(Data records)

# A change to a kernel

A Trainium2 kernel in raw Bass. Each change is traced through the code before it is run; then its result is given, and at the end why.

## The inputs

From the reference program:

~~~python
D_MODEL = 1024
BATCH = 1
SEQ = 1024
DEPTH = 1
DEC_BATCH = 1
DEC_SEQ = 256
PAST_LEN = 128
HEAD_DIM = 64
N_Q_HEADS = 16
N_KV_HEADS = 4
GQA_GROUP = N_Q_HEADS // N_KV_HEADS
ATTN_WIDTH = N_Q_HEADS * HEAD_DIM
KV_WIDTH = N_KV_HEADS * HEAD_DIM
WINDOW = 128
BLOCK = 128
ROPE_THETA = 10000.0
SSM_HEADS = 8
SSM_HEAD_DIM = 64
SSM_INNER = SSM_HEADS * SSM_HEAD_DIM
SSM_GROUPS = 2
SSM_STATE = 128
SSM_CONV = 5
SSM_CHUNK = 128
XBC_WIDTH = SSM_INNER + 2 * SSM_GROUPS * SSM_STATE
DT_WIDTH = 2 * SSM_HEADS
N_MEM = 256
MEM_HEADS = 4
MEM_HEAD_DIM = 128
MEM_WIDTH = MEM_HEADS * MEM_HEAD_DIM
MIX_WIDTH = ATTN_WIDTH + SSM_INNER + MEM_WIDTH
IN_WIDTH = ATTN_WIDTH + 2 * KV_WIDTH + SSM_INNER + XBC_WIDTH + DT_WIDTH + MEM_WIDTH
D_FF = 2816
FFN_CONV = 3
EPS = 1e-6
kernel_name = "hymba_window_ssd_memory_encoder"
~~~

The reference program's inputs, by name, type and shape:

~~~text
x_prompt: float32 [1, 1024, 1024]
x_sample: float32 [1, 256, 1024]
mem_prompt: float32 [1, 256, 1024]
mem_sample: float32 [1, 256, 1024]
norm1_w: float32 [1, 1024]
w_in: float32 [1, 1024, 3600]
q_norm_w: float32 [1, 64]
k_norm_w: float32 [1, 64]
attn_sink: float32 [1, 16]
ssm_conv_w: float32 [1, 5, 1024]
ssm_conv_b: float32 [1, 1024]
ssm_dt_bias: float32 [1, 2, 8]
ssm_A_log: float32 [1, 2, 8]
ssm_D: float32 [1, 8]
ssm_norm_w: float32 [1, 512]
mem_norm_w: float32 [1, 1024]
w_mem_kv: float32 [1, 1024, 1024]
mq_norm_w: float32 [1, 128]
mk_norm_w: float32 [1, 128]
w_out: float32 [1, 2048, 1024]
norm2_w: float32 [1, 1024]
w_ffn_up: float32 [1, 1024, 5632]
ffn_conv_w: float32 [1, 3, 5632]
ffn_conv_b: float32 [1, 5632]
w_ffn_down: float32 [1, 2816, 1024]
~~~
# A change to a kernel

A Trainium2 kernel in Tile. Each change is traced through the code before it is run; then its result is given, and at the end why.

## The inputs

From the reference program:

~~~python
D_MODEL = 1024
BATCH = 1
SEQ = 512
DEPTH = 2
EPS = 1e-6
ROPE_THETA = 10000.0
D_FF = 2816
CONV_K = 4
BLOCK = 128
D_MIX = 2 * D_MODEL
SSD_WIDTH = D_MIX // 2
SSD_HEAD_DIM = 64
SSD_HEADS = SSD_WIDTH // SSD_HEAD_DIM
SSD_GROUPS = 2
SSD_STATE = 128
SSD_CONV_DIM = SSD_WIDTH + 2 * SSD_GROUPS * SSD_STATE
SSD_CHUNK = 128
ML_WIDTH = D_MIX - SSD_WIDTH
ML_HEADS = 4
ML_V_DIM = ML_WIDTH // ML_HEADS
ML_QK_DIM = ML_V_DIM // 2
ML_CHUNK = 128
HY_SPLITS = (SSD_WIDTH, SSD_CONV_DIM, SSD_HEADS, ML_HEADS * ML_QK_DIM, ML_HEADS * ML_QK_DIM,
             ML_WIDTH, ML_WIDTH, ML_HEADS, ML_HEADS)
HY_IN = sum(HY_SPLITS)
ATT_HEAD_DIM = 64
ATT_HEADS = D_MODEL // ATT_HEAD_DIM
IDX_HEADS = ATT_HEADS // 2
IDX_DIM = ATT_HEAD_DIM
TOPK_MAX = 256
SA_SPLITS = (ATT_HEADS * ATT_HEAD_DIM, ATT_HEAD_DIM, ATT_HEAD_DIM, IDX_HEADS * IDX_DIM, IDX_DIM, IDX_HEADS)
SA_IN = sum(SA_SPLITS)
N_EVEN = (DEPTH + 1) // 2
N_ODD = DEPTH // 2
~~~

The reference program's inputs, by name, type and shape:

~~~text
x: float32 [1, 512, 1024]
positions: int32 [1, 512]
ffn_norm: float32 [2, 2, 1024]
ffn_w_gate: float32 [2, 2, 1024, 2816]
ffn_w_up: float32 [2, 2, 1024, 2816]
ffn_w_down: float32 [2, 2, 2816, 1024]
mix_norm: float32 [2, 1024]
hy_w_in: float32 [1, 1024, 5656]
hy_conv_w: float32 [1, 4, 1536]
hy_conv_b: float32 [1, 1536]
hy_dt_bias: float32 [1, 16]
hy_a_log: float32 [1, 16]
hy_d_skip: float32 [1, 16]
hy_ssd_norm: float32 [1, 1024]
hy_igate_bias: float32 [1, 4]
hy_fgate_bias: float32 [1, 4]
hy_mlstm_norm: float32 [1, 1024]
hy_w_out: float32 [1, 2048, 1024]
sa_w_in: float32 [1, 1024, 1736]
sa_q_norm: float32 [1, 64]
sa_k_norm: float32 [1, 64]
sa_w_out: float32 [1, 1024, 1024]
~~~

### Exercise requirements
Filter the entries above down to the lines that contain the word "then".

### Exercise response
A Trainium2 kernel in raw Bass. Each change is traced through the code before it is run; then its result is given, and at the end why.
A Trainium2 kernel in Tile. Each change is traced through the code before it is run; then its result is given, and at the end why.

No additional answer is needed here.